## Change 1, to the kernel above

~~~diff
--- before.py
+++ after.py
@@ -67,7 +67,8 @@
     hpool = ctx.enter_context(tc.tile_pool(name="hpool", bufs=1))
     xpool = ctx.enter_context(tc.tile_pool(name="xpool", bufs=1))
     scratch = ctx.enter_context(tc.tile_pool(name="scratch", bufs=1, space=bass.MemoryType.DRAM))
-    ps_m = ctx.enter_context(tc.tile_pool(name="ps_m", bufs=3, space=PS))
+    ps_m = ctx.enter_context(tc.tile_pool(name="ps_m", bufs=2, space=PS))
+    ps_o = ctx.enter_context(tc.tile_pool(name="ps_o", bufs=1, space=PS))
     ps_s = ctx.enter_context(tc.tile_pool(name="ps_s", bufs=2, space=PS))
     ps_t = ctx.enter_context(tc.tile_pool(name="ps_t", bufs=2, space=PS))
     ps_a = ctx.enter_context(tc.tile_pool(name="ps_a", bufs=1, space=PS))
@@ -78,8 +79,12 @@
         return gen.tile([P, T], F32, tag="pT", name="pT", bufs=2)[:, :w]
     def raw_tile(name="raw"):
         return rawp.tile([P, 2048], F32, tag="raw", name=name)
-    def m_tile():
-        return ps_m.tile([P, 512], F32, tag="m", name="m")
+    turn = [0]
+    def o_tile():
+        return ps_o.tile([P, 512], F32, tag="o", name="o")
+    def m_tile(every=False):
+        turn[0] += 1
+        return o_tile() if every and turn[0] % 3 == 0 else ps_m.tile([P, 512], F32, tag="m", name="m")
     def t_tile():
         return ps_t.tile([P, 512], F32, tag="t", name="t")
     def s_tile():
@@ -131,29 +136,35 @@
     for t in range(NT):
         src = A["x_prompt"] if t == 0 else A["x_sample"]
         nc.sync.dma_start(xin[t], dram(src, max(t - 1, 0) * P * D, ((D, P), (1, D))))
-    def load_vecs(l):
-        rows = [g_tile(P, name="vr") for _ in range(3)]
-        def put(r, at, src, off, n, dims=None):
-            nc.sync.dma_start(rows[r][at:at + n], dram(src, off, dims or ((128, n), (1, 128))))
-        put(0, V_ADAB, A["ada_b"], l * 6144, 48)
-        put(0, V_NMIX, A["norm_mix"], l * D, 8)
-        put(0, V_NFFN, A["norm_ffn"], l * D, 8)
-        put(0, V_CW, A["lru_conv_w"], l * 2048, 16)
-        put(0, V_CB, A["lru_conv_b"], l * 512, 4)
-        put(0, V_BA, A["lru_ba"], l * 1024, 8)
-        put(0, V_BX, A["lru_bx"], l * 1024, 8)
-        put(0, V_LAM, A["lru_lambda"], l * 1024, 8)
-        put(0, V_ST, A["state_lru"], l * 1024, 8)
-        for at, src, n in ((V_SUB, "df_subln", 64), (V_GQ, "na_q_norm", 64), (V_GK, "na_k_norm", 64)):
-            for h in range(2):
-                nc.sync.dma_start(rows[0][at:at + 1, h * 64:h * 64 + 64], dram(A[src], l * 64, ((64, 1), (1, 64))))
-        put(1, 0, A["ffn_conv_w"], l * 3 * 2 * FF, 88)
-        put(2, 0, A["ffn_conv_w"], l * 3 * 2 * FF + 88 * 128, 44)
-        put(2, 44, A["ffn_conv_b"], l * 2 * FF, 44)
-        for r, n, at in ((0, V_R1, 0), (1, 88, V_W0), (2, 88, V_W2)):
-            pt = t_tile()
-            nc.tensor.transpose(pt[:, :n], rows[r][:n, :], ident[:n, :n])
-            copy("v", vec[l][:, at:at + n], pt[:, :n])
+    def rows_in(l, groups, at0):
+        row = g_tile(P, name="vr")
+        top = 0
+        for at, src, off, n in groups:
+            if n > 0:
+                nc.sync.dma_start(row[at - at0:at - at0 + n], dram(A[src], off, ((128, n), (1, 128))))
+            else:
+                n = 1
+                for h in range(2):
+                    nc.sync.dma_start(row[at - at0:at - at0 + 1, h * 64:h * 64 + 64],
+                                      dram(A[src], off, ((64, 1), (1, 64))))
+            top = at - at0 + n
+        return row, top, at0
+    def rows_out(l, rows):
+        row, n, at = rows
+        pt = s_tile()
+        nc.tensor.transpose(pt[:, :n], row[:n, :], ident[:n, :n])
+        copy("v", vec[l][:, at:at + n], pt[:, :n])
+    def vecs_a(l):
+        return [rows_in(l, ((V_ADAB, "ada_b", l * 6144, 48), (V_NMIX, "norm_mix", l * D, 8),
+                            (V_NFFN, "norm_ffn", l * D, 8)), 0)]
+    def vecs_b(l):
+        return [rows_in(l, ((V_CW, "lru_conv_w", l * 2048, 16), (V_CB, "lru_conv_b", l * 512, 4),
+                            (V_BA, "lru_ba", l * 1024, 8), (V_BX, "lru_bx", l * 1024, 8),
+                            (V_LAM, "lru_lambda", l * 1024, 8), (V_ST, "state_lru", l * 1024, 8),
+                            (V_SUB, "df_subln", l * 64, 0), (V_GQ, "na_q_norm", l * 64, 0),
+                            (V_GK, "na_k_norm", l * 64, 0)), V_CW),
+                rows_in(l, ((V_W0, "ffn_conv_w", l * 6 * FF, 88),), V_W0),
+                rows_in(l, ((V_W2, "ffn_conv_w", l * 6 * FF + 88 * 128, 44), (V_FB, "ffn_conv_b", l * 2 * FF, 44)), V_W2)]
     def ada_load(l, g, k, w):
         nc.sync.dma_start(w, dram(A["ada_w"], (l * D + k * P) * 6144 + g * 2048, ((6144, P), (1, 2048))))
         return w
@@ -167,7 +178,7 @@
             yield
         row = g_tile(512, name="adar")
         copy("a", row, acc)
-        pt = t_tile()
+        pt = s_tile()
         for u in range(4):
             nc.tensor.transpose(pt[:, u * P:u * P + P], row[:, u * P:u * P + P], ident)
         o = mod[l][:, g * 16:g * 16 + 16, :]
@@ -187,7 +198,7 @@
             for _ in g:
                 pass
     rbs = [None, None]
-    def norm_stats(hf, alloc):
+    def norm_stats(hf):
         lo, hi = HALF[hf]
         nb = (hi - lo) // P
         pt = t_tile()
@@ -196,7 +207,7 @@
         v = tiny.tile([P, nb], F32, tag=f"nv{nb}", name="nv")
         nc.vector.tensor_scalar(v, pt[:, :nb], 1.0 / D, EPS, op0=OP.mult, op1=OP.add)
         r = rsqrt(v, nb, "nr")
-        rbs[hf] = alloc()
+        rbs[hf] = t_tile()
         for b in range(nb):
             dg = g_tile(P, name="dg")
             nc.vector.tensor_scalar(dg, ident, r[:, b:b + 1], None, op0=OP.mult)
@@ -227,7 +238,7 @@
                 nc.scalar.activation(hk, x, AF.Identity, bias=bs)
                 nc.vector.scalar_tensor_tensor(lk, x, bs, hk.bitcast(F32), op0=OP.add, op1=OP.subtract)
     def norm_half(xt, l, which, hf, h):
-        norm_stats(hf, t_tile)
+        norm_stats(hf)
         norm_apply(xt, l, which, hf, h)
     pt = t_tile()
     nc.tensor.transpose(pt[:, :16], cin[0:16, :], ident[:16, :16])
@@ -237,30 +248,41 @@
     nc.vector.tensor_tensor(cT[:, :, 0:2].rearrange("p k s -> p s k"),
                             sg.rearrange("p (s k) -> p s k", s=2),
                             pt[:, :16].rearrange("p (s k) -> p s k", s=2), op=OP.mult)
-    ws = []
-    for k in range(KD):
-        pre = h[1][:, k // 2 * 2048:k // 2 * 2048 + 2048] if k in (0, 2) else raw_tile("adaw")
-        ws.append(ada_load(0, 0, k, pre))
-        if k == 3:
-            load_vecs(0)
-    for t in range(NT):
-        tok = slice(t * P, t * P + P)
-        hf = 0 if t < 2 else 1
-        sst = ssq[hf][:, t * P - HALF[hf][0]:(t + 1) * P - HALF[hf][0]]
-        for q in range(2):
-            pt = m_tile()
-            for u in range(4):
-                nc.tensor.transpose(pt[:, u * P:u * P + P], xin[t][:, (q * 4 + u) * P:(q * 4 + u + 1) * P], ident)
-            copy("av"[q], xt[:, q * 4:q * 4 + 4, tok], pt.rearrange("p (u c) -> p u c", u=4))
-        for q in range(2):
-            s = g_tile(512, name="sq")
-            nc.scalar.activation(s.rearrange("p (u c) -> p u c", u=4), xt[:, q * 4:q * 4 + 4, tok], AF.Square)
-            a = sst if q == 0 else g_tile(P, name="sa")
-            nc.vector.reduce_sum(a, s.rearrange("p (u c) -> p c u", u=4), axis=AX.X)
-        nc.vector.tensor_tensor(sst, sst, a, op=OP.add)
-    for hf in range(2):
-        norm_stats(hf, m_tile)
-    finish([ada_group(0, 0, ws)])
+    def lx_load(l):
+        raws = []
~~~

* **WHAT IS REQUIRED**
Go through the records above and count the lines with the word "None" in them. Answer with the number only.

* **TASK SOLUTION**
3